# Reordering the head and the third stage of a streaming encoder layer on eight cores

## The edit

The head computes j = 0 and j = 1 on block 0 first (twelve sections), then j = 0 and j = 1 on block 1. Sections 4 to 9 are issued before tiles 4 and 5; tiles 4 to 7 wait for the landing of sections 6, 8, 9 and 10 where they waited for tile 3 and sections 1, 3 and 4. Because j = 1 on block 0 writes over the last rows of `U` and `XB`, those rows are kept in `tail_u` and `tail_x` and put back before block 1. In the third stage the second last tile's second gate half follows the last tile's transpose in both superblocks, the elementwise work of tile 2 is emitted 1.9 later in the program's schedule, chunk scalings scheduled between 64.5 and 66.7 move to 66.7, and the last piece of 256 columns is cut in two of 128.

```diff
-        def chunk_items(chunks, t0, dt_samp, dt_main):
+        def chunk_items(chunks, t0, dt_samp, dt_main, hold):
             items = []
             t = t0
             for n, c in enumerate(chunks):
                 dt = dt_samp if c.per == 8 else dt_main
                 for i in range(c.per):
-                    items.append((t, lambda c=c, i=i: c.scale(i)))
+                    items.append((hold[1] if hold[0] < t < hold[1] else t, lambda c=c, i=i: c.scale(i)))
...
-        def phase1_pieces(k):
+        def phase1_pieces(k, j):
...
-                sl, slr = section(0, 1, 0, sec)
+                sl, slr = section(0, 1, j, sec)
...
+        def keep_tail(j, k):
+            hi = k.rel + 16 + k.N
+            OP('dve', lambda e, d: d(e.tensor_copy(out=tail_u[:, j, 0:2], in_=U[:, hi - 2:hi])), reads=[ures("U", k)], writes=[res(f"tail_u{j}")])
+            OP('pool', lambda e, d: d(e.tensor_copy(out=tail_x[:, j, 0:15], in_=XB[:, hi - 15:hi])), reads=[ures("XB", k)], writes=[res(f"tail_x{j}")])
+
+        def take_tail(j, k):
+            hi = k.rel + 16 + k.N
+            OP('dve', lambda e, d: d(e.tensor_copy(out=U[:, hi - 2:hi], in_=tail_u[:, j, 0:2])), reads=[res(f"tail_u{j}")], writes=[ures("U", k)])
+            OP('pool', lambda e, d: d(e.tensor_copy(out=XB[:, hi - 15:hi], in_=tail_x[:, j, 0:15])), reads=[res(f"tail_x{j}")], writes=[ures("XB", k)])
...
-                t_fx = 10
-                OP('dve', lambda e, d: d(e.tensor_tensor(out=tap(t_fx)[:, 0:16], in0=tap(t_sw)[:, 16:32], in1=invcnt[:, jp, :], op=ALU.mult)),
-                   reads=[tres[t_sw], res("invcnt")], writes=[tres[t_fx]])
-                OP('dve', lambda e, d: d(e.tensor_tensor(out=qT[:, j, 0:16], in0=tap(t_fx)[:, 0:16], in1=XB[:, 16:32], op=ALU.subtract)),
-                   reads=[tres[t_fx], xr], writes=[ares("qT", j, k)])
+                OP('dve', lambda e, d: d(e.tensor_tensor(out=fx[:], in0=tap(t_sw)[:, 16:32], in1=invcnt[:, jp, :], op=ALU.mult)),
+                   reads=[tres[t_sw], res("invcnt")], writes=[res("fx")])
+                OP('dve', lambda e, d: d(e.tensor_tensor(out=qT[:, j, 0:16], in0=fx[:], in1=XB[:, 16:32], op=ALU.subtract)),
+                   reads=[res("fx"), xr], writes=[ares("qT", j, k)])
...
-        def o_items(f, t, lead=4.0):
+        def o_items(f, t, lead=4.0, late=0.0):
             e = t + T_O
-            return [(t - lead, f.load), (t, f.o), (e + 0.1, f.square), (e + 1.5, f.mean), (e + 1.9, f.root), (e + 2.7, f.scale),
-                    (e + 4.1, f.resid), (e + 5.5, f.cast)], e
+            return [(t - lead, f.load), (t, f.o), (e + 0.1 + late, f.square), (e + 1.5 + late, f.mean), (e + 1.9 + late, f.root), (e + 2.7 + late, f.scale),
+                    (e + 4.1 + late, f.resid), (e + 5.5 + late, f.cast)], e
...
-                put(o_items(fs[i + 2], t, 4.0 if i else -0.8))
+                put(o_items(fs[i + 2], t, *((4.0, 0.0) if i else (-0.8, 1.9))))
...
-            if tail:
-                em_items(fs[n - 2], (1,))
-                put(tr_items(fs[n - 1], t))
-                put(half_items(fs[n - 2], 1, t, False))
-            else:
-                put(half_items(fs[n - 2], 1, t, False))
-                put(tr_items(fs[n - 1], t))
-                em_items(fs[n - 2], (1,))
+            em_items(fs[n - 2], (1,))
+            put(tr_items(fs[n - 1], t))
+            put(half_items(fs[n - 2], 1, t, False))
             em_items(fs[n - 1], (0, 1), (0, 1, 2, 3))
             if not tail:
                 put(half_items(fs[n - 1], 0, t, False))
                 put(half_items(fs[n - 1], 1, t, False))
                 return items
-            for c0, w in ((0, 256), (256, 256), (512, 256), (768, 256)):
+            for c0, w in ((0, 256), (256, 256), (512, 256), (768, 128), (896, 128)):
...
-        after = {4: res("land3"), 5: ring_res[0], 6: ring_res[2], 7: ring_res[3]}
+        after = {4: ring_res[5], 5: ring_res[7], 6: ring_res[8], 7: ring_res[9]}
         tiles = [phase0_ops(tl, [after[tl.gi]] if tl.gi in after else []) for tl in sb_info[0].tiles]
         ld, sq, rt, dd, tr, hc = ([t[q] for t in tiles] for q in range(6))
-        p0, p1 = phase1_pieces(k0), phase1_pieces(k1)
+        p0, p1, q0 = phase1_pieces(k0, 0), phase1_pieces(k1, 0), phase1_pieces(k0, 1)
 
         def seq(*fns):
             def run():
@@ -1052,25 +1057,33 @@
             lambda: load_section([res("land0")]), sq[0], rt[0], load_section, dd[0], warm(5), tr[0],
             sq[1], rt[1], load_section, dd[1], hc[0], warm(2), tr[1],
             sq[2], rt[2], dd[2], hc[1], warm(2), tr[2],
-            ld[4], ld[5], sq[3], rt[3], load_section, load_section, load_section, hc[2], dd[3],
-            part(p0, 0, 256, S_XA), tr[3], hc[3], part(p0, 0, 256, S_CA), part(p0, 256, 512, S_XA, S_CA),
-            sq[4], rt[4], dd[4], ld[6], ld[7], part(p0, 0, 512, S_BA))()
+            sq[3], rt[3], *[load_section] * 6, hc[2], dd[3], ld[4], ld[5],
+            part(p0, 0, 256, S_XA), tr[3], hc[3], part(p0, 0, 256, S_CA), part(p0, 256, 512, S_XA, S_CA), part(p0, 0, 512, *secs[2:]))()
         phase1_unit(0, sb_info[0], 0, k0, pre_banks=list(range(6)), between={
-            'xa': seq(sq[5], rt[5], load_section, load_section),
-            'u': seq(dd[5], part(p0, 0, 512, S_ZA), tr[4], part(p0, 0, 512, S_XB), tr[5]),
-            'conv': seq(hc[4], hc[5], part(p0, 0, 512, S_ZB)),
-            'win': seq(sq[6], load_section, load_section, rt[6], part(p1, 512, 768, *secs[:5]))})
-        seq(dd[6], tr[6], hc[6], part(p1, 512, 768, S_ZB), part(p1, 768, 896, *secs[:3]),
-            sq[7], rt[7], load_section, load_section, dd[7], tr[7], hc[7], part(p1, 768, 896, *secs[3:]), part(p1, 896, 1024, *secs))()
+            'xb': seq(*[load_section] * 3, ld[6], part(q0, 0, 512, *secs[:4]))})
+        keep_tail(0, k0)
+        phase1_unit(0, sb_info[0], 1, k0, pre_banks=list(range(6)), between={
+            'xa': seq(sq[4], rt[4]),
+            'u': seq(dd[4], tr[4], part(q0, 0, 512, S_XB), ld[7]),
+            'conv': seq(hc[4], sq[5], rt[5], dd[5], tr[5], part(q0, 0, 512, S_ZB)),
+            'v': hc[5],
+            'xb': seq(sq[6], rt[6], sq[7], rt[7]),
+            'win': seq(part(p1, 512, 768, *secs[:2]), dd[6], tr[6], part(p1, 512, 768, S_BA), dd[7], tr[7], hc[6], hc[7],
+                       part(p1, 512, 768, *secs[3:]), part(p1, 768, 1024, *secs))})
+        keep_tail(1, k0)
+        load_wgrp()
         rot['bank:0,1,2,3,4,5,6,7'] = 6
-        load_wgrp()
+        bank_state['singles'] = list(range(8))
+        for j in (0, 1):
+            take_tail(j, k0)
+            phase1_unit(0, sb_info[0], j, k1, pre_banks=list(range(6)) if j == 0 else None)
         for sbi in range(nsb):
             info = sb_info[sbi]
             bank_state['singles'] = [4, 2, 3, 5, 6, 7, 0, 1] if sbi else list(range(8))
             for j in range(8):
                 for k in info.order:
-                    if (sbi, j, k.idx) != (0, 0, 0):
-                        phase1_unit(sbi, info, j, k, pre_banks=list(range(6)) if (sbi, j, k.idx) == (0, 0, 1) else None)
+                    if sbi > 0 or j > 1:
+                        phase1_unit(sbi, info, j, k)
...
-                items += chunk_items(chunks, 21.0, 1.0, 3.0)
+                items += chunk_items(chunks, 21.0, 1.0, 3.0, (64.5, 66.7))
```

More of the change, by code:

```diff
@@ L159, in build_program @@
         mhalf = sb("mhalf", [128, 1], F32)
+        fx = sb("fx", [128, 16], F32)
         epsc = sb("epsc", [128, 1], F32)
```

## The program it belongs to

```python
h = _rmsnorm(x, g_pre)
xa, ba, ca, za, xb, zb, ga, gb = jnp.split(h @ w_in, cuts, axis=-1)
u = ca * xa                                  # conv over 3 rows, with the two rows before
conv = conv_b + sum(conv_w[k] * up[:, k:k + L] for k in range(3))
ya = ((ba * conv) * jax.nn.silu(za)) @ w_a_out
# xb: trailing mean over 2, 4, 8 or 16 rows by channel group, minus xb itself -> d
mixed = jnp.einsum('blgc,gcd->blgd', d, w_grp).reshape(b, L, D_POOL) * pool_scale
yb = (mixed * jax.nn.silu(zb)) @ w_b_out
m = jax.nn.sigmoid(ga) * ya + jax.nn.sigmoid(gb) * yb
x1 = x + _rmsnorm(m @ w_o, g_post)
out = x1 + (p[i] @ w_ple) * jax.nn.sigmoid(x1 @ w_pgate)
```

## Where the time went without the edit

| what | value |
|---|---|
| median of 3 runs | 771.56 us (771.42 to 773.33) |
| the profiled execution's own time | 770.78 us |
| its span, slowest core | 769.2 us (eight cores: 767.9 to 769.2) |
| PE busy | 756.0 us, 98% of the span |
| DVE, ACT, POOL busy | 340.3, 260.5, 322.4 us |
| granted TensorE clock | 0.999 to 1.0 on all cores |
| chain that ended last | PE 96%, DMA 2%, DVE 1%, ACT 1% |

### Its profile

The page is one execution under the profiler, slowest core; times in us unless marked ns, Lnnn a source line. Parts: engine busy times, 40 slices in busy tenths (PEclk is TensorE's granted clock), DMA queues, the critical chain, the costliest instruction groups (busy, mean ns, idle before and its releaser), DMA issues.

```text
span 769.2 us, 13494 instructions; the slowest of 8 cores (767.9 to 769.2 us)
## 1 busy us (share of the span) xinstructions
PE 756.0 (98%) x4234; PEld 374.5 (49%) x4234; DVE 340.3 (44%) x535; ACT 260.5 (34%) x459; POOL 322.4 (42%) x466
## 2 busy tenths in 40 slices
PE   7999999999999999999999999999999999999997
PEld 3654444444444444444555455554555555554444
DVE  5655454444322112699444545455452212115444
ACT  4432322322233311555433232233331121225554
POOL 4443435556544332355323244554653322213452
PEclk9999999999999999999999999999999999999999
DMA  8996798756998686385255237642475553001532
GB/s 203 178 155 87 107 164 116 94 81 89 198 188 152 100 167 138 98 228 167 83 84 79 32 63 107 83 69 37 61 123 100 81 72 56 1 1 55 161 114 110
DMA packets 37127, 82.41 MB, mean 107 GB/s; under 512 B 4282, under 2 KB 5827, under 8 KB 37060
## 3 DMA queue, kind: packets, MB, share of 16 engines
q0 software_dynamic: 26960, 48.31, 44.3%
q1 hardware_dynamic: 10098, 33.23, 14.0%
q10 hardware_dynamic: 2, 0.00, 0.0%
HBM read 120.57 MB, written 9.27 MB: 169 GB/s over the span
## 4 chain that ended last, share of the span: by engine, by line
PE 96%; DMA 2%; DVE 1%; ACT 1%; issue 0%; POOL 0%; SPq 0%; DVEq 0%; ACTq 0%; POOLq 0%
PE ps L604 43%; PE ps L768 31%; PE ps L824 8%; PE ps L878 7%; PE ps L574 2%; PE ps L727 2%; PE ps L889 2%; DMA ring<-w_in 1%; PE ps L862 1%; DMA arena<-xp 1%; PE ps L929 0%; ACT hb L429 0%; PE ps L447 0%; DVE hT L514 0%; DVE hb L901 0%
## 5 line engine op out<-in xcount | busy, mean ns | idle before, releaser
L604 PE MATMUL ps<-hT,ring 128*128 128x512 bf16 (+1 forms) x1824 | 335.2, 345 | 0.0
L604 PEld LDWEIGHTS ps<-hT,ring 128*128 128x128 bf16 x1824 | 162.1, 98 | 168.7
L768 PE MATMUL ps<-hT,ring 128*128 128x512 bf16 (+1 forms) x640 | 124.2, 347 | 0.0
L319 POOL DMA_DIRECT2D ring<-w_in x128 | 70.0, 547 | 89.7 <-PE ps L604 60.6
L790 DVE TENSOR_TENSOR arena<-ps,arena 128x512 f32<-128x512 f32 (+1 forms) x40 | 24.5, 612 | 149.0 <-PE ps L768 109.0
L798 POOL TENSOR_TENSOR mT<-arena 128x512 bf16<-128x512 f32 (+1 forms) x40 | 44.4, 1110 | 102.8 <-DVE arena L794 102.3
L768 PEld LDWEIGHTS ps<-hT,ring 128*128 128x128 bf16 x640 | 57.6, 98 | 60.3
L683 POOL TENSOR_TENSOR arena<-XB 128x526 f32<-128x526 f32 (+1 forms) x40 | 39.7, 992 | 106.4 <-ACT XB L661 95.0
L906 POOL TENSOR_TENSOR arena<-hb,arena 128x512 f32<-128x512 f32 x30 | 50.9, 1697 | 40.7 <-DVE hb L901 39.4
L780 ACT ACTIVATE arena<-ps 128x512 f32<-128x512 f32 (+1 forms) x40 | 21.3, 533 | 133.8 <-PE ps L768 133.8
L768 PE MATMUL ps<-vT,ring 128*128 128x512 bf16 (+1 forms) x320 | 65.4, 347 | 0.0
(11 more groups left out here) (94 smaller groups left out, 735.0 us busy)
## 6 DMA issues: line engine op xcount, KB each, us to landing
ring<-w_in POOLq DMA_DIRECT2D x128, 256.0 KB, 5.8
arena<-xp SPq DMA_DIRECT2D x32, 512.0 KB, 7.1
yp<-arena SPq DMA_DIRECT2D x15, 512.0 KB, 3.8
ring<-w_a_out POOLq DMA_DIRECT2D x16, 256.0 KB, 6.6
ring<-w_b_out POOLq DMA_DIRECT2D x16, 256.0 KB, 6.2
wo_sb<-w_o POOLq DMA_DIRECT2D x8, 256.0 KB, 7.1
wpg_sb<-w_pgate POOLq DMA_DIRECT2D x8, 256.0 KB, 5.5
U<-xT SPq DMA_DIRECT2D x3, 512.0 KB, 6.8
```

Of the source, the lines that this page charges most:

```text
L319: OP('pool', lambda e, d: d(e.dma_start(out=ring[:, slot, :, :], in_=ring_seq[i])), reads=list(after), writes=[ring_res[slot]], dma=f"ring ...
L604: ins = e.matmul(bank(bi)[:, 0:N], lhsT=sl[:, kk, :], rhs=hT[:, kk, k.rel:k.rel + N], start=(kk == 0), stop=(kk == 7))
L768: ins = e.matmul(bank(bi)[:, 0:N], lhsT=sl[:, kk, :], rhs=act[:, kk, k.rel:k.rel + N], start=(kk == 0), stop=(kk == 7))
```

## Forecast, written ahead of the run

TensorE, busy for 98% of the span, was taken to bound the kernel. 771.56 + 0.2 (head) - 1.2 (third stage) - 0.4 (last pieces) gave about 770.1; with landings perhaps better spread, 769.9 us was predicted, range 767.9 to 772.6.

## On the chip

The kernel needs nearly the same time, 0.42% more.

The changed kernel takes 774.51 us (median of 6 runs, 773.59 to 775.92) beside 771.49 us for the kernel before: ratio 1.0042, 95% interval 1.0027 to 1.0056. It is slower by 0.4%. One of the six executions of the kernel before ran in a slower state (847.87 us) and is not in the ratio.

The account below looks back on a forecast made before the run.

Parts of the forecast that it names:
____________________
> [PROBLEM STATEMENT] The expected answer is every line above in which the word "chunks" appears.

> [RESULT OF THIS TASK]
-        def chunk_items(chunks, t0, dt_samp, dt_main):
+        def chunk_items(chunks, t0, dt_samp, dt_main, hold):
             for n, c in enumerate(chunks):
-                items += chunk_items(chunks, 21.0, 1.0, 3.0)
+                items += chunk_items(chunks, 21.0, 1.0, 3.0, (64.5, 66.7))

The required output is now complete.